**Problem to work on**
In the entries that follow, find the word "with" and report each line it is on.

**Data records**
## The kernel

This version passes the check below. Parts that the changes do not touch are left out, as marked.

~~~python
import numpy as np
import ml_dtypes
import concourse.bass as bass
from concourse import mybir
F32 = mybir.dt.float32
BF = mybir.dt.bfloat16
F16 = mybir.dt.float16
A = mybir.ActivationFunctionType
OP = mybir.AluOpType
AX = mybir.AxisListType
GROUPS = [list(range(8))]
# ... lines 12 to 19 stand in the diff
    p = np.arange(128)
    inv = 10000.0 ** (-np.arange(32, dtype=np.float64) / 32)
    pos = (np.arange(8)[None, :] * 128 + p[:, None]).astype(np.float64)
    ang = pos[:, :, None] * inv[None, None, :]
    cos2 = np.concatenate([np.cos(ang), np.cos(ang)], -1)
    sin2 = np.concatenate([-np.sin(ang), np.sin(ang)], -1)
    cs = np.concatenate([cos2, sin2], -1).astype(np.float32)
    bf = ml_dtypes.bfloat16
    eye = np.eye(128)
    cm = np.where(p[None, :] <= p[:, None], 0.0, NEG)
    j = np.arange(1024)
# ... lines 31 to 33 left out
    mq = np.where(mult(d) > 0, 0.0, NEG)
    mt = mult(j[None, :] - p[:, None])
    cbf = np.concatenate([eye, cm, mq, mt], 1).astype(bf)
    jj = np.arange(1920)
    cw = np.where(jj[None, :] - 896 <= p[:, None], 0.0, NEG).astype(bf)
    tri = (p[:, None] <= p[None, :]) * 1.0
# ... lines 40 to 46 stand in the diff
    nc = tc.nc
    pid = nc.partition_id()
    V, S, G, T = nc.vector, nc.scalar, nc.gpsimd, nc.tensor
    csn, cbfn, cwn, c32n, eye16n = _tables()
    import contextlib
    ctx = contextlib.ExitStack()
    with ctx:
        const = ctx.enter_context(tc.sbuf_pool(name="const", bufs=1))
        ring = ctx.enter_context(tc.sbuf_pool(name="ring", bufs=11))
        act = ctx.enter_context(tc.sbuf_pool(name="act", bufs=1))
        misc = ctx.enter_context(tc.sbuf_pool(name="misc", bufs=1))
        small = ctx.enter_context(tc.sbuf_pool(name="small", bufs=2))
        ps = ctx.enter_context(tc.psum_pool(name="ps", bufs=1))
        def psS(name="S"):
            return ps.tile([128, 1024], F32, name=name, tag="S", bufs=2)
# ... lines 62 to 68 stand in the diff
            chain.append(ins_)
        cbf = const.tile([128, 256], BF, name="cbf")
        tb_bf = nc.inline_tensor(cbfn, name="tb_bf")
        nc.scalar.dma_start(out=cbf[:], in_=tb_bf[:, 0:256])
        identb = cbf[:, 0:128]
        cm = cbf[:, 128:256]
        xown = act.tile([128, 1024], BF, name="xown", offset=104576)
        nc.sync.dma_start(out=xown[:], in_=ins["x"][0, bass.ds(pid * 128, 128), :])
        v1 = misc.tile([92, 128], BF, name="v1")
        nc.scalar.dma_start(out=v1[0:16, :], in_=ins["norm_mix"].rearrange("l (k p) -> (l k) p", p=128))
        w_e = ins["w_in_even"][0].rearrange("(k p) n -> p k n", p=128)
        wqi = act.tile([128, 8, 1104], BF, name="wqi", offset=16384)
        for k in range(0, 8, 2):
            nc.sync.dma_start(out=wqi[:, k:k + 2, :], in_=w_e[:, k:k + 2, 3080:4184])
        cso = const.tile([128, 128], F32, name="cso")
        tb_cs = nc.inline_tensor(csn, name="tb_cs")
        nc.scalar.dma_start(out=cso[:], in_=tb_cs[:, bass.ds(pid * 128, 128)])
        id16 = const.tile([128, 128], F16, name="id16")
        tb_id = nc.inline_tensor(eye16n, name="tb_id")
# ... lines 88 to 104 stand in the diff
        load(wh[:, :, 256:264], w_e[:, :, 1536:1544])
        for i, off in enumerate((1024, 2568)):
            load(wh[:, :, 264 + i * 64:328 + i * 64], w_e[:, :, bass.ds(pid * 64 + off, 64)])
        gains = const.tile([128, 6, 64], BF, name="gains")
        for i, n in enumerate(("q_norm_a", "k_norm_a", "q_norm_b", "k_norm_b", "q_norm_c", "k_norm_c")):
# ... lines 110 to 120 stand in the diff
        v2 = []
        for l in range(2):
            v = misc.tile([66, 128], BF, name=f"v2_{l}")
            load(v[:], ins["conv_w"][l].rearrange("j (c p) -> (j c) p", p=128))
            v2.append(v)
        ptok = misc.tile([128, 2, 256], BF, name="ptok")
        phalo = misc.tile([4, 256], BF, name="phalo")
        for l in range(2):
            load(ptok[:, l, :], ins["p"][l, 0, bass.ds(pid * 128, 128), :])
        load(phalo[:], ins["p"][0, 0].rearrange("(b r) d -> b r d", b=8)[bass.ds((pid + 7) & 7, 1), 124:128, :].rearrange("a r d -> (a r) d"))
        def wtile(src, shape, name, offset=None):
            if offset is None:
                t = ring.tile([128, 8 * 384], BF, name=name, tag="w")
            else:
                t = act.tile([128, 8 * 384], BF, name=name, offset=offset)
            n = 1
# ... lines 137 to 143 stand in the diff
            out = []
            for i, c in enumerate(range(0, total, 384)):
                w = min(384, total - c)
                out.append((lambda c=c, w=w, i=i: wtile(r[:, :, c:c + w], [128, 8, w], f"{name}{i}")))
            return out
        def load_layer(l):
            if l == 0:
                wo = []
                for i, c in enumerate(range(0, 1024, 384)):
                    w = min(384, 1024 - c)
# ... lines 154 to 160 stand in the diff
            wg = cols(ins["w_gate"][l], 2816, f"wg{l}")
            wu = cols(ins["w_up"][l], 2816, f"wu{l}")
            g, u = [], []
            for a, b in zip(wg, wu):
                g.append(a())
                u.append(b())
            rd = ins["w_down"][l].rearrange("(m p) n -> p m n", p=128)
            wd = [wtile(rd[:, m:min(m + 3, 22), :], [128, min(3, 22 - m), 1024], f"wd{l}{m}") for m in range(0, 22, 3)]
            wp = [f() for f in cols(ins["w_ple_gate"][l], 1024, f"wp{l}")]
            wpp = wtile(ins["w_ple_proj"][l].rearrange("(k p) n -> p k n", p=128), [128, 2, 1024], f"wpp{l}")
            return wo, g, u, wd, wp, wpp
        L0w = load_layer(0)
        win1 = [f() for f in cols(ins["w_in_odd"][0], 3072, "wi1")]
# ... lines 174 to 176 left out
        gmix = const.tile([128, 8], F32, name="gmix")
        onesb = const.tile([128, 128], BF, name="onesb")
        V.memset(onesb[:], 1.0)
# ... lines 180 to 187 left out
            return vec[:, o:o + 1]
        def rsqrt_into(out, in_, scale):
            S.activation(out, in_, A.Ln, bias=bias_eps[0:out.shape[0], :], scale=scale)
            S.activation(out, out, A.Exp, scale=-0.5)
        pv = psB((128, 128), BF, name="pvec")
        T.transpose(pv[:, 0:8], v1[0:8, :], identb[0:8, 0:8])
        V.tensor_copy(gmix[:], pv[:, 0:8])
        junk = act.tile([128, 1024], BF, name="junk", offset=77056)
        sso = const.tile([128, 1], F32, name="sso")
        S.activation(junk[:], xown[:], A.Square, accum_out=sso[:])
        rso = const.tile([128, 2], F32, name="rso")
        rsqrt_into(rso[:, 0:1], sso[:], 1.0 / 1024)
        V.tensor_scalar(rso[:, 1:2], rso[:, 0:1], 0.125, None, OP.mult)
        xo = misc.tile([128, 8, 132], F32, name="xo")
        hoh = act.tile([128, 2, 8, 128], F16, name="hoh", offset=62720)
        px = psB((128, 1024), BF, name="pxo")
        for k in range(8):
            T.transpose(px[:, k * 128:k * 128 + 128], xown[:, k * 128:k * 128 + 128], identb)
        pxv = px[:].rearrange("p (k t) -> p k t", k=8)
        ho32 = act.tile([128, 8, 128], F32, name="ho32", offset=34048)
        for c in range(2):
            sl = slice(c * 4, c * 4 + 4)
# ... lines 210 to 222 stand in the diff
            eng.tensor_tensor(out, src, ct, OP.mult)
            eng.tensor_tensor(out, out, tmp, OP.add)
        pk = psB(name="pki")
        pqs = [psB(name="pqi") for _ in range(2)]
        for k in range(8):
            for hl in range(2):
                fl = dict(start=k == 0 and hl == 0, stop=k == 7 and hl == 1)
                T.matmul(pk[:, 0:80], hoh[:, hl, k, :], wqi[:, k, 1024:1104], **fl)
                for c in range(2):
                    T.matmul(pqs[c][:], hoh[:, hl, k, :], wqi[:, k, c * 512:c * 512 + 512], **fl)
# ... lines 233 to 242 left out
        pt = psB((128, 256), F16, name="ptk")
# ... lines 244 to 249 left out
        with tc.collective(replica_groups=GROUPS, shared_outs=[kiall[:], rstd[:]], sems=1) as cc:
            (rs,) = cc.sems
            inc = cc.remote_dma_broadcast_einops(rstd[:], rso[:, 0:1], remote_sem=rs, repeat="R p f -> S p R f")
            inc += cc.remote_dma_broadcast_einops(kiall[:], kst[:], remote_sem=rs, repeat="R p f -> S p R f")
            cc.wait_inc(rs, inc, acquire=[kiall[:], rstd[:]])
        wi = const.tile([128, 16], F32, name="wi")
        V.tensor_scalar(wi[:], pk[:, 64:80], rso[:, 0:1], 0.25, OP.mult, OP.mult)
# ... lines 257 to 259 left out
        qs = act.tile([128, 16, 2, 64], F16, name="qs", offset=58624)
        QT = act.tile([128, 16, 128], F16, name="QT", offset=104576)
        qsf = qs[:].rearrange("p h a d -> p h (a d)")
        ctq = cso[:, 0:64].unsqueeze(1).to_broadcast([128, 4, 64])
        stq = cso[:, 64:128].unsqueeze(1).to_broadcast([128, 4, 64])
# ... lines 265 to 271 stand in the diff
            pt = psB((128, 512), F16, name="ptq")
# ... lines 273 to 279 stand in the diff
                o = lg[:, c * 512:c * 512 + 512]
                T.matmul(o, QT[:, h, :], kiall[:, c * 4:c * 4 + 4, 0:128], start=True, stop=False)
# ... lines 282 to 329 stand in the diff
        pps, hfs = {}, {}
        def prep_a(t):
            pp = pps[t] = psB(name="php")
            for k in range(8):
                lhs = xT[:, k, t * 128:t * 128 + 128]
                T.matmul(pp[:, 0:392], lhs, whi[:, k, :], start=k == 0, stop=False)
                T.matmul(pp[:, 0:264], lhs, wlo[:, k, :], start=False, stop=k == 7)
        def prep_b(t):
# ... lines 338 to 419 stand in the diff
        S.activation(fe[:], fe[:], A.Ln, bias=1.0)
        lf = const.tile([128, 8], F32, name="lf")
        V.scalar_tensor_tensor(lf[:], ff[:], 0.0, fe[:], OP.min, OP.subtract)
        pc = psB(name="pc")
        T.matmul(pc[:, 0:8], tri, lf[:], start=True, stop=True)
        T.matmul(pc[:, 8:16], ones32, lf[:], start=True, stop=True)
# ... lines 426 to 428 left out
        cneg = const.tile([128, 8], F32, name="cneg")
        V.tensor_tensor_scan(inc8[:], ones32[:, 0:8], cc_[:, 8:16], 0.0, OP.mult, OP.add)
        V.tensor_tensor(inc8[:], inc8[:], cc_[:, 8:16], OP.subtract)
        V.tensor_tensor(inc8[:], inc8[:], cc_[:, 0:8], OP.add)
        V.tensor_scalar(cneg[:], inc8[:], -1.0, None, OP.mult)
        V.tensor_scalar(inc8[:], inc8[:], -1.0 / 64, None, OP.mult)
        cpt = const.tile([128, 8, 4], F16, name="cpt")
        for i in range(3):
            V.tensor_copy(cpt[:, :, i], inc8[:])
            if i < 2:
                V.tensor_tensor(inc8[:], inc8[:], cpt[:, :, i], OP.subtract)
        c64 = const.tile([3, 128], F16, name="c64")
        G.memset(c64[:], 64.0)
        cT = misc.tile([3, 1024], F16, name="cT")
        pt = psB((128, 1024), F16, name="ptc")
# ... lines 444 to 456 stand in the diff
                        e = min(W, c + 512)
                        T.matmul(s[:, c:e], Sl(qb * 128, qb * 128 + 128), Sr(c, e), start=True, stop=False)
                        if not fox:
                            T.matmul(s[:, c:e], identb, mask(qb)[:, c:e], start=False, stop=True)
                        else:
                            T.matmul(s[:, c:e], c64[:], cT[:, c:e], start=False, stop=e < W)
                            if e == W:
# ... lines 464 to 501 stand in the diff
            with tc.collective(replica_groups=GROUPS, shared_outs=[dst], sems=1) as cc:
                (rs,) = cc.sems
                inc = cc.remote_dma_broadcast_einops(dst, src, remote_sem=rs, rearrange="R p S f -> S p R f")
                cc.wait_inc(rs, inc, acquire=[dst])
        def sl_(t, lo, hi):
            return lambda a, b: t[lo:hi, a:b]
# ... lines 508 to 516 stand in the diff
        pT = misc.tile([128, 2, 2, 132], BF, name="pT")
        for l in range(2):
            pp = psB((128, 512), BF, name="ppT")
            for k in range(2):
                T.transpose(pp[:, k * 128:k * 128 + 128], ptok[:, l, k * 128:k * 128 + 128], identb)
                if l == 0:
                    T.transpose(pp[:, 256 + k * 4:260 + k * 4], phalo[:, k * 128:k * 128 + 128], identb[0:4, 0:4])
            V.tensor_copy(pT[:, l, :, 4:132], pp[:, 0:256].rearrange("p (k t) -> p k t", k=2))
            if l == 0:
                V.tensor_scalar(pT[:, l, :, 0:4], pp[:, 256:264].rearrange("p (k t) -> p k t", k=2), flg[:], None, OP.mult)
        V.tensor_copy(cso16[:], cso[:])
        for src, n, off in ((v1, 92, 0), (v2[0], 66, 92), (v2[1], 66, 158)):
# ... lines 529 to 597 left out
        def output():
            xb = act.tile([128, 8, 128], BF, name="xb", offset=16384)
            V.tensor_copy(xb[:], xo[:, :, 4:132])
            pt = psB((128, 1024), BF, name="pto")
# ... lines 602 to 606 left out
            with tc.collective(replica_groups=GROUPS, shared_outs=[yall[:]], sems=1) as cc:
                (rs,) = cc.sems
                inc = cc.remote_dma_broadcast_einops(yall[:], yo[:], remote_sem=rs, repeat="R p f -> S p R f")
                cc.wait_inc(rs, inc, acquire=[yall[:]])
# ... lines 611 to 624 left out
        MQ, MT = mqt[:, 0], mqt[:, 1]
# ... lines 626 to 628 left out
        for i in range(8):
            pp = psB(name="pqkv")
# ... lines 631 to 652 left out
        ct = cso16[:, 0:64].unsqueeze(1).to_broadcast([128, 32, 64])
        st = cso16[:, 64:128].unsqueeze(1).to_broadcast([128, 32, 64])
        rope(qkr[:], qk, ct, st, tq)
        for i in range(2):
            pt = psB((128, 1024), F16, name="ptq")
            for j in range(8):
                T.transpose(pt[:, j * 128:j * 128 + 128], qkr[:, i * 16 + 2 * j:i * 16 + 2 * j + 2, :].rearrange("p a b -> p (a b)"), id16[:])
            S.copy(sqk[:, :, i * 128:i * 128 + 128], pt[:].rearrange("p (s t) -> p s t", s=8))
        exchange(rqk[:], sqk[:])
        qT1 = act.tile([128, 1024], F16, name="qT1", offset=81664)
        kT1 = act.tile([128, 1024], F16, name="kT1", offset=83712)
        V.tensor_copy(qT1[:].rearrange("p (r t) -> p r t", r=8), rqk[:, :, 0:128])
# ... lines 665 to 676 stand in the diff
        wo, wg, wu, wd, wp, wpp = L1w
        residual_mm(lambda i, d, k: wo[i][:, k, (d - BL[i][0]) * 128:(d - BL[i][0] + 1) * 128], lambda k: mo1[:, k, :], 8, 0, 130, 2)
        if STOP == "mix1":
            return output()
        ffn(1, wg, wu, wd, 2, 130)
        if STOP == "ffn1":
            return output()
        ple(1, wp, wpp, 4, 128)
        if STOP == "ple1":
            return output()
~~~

**Solution to the problem**
    with ctx:
        with tc.collective(replica_groups=GROUPS, shared_outs=[kiall[:], rstd[:]], sems=1) as cc:
            with tc.collective(replica_groups=GROUPS, shared_outs=[dst], sems=1) as cc:
            with tc.collective(replica_groups=GROUPS, shared_outs=[yall[:]], sems=1) as cc:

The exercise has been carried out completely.